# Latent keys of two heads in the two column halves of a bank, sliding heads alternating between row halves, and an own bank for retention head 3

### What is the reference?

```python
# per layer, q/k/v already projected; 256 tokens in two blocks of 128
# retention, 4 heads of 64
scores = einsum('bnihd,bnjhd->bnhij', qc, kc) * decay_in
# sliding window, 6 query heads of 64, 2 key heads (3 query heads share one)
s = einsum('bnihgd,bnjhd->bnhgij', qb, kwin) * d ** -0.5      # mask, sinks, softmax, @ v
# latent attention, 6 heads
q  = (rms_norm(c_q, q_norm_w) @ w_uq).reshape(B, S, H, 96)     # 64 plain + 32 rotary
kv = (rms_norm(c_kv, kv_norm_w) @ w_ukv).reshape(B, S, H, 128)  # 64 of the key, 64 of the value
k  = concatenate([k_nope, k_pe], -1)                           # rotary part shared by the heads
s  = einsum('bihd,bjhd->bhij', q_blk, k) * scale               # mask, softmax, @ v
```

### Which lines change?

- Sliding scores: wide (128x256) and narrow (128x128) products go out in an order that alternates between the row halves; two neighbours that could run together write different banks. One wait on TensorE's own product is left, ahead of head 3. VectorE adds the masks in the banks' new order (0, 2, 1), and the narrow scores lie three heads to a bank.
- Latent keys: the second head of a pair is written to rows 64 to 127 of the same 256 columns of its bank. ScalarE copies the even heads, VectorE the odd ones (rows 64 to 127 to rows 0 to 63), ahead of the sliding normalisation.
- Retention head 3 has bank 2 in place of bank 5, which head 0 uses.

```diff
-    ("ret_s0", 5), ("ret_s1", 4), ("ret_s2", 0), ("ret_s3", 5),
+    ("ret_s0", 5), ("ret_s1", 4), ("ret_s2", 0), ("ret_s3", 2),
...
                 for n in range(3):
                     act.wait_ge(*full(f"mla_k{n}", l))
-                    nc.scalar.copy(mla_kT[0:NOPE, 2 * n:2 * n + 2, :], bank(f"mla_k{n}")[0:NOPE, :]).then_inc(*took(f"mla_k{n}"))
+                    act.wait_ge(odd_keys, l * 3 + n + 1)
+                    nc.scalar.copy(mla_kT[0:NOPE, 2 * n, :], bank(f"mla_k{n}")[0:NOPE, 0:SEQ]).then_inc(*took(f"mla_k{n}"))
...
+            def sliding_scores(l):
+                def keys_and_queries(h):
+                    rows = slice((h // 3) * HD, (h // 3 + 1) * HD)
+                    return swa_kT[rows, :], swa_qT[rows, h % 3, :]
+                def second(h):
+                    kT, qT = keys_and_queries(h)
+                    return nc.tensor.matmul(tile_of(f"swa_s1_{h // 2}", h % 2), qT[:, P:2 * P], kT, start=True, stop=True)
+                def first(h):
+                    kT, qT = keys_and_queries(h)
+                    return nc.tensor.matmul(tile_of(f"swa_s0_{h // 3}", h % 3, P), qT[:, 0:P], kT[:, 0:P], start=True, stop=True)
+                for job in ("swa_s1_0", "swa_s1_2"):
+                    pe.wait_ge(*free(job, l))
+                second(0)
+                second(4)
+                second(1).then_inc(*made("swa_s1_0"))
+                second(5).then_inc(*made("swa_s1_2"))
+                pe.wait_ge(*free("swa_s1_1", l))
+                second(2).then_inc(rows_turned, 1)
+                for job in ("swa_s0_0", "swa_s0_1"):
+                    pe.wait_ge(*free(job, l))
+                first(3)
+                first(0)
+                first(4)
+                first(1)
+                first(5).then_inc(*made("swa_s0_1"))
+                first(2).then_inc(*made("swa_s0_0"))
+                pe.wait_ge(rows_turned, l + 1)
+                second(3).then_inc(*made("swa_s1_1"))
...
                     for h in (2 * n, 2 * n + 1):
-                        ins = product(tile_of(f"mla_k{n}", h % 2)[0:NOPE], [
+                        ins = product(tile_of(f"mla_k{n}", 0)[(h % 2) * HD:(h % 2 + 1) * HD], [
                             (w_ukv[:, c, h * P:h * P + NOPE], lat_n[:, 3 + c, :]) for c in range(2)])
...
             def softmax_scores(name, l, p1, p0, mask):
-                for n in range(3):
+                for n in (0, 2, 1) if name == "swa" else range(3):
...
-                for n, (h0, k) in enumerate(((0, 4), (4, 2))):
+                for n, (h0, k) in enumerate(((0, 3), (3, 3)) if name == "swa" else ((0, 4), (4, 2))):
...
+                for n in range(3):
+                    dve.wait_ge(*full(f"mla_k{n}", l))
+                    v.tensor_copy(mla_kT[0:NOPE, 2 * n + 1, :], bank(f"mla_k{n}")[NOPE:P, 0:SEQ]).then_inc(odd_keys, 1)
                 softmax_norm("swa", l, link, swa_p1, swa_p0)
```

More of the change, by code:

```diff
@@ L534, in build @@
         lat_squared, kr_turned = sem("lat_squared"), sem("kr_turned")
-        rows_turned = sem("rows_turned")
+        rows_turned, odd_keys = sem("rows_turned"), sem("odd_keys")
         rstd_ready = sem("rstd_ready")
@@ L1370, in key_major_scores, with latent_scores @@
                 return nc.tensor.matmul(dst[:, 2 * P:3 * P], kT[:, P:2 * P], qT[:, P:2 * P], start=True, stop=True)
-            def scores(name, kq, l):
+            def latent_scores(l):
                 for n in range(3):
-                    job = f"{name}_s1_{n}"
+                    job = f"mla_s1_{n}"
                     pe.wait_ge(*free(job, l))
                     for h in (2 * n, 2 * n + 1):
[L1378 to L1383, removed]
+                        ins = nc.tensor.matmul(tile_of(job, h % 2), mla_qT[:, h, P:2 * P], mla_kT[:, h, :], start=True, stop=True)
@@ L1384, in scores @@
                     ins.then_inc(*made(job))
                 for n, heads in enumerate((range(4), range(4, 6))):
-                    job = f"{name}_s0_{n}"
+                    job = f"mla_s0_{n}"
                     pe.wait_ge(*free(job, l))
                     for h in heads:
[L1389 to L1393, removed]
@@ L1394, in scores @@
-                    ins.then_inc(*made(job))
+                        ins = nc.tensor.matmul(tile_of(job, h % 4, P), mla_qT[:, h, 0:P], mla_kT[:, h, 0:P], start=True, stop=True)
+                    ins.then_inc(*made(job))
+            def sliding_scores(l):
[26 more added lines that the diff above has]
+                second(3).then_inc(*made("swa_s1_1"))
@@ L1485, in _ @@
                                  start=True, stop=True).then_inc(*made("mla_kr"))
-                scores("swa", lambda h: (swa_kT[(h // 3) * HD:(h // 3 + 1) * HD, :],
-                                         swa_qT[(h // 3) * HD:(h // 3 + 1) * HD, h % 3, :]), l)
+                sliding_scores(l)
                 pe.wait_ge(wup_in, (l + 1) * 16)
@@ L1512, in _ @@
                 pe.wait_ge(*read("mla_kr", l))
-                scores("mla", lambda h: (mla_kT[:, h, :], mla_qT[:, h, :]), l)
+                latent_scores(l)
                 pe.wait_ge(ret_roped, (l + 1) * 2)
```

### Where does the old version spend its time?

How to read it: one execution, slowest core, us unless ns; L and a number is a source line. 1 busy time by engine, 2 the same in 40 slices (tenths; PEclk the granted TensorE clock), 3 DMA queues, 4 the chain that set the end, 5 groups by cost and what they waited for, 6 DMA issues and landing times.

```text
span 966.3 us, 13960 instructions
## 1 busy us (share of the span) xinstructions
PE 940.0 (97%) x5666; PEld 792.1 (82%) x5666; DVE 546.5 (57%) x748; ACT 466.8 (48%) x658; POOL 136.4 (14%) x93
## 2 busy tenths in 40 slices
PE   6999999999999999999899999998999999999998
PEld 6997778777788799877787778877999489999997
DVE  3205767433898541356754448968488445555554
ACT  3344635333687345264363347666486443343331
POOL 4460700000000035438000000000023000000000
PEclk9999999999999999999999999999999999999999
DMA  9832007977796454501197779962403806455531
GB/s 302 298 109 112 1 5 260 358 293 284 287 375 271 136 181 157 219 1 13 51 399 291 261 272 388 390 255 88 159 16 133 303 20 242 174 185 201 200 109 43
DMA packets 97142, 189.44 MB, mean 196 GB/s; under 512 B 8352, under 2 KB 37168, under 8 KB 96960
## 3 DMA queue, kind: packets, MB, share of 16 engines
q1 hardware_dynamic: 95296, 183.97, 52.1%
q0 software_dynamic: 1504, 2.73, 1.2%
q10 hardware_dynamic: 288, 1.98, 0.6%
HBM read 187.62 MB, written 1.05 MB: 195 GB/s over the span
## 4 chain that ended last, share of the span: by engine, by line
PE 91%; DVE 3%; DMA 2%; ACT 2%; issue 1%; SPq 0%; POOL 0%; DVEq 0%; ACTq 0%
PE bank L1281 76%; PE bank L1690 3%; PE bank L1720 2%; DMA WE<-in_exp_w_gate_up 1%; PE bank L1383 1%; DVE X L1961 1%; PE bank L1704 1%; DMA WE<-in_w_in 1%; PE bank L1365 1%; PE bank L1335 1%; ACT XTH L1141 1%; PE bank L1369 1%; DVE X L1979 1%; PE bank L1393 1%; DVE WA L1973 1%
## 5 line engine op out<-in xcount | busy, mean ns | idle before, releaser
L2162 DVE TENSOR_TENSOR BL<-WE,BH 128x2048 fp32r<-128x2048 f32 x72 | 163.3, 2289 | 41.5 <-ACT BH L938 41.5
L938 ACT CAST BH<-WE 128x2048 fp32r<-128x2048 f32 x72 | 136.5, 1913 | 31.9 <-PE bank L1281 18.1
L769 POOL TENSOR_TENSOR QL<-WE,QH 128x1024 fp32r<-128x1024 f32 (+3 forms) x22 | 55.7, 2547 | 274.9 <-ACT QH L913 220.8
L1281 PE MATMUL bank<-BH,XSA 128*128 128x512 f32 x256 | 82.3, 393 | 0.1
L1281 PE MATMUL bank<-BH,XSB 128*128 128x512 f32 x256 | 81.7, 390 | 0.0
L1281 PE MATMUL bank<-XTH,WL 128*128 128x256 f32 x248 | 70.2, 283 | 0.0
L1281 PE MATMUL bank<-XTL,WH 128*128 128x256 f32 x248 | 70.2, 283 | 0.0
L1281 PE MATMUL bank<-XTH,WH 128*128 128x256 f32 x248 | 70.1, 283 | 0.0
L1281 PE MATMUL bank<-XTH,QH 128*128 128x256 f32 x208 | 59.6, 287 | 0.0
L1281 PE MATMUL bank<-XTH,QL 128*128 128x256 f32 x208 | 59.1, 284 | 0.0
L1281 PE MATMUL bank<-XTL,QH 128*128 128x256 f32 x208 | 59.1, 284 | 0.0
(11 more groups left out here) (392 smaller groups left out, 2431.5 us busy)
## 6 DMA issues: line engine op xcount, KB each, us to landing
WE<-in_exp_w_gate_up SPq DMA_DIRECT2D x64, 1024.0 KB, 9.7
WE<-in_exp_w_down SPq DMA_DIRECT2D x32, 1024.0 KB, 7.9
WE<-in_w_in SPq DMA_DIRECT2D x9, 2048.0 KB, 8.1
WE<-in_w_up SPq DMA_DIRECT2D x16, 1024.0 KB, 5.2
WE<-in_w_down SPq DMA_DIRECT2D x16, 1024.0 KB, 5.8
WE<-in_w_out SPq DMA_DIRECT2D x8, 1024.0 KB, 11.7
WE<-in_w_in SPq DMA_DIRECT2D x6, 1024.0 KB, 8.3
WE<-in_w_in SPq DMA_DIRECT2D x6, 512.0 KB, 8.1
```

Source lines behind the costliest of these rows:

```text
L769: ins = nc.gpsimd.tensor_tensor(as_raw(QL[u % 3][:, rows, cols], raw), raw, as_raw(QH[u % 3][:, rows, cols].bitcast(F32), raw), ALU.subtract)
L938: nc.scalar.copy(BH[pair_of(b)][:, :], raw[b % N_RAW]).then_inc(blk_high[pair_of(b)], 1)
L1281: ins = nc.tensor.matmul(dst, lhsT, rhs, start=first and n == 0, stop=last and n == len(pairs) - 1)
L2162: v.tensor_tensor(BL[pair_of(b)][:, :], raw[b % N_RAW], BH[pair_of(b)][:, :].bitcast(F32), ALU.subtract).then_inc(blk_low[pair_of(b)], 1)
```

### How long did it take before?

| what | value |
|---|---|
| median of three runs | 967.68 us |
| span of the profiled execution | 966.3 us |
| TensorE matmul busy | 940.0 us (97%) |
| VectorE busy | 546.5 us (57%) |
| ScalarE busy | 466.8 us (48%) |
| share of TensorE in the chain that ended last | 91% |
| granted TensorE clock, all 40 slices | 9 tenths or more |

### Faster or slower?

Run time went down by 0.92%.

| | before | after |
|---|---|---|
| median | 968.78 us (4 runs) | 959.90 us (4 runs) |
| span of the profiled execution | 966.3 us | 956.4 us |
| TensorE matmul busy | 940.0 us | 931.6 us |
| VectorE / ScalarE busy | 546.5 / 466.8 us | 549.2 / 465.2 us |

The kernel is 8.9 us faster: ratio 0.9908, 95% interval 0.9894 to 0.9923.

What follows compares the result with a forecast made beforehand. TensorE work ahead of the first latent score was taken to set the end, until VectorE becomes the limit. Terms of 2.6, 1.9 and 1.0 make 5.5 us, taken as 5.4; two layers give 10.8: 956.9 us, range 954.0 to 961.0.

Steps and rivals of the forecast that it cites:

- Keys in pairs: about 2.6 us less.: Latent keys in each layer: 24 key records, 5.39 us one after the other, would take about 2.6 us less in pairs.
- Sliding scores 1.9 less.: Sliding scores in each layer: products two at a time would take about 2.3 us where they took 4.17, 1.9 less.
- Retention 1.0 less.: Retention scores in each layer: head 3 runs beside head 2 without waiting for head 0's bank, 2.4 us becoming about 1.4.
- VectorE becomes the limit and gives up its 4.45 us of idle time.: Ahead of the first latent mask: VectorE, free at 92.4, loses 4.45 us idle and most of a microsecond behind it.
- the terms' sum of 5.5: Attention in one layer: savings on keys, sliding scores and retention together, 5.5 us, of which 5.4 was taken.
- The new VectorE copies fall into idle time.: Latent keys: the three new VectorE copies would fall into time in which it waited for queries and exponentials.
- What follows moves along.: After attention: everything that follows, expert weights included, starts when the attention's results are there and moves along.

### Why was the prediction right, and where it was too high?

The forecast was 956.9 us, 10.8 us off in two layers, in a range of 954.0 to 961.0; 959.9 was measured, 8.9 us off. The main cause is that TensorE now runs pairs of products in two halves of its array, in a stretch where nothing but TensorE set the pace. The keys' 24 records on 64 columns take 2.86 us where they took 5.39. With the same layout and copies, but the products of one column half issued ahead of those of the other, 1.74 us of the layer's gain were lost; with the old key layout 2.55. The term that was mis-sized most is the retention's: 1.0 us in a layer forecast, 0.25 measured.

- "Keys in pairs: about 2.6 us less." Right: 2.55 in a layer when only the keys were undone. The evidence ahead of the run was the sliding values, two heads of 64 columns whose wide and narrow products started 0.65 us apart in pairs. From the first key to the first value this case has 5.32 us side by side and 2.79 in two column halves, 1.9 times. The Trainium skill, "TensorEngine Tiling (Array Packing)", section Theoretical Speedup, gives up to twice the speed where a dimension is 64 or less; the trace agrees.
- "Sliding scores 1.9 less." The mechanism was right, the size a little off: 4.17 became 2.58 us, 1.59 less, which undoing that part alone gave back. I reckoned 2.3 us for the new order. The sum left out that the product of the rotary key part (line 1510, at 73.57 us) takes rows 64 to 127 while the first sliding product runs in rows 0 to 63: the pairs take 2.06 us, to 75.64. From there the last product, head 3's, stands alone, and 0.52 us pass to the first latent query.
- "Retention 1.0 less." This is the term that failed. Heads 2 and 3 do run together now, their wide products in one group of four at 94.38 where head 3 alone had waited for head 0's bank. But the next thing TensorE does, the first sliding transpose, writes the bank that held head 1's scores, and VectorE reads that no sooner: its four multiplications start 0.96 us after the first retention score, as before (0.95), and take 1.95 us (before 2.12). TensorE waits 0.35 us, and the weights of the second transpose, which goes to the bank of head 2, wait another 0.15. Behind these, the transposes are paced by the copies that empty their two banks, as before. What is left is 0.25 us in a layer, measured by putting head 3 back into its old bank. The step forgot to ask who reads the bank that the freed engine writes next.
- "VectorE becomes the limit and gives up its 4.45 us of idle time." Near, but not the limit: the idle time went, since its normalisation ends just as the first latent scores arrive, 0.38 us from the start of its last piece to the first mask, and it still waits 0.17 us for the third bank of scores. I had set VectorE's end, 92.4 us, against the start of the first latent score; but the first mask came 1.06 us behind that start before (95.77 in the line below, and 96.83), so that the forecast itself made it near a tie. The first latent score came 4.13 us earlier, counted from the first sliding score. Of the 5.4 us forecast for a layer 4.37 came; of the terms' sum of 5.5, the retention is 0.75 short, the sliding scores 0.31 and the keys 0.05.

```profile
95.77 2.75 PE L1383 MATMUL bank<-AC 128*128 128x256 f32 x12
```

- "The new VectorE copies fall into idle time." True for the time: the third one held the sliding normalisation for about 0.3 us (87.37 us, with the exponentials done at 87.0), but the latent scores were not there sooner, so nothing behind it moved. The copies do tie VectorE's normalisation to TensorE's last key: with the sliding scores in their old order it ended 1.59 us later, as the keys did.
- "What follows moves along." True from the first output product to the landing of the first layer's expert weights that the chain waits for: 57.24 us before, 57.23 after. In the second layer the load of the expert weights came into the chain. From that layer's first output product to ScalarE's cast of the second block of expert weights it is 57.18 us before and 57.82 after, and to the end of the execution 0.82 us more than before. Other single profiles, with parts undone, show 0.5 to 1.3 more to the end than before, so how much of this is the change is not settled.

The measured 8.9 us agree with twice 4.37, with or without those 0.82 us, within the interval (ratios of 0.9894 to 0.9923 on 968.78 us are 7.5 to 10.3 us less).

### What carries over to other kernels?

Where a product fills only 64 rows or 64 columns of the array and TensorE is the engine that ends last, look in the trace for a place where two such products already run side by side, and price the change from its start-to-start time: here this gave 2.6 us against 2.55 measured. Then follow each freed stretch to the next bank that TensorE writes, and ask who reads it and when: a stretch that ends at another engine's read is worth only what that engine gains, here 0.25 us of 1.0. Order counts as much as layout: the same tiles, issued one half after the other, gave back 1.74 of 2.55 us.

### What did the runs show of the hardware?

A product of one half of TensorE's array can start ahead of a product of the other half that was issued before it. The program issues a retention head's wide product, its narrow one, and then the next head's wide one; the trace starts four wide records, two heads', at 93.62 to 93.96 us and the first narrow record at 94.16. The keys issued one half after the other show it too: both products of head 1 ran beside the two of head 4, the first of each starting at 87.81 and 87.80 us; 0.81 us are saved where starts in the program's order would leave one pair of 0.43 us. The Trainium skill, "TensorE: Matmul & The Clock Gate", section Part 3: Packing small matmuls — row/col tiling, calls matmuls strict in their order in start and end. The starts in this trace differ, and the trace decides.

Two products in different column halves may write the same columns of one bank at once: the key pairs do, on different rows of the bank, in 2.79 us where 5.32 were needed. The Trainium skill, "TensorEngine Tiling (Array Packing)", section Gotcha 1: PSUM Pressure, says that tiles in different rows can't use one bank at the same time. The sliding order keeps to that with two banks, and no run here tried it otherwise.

How to complete this task: Write out exactly the lines above from the line with "last | 91% |" through the line with "- VectorE becomes", both of them included, and leave out all other lines.

Written reply:
| share of TensorE in the chain that ended last | 91% |
| granted TensorE clock, all 40 slices | 9 tenths or more |

### Faster or slower?

Run time went down by 0.92%.

| | before | after |
|---|---|---|
| median | 968.78 us (4 runs) | 959.90 us (4 runs) |
| span of the profiled execution | 966.3 us | 956.4 us |
| TensorE matmul busy | 940.0 us | 931.6 us |
| VectorE / ScalarE busy | 546.5 / 466.8 us | 549.2 / 465.2 us |

The kernel is 8.9 us faster: ratio 0.9908, 95% interval 0.9894 to 0.9923.

What follows compares the result with a forecast made beforehand. TensorE work ahead of the first latent score was taken to set the end, until VectorE becomes the limit. Terms of 2.6, 1.9 and 1.0 make 5.5 us, taken as 5.4; two layers give 10.8: 956.9 us, range 954.0 to 961.0.

Steps and rivals of the forecast that it cites:

- Keys in pairs: about 2.6 us less.: Latent keys in each layer: 24 key records, 5.39 us one after the other, would take about 2.6 us less in pairs.
- Sliding scores 1.9 less.: Sliding scores in each layer: products two at a time would take about 2.3 us where they took 4.17, 1.9 less.
- Retention 1.0 less.: Retention scores in each layer: head 3 runs beside head 2 without waiting for head 0's bank, 2.4 us becoming about 1.4.
- VectorE becomes the limit and gives up its 4.45 us of idle time.: Ahead of the first latent mask: VectorE, free at 92.4, loses 4.45 us idle and most of a microsecond behind it.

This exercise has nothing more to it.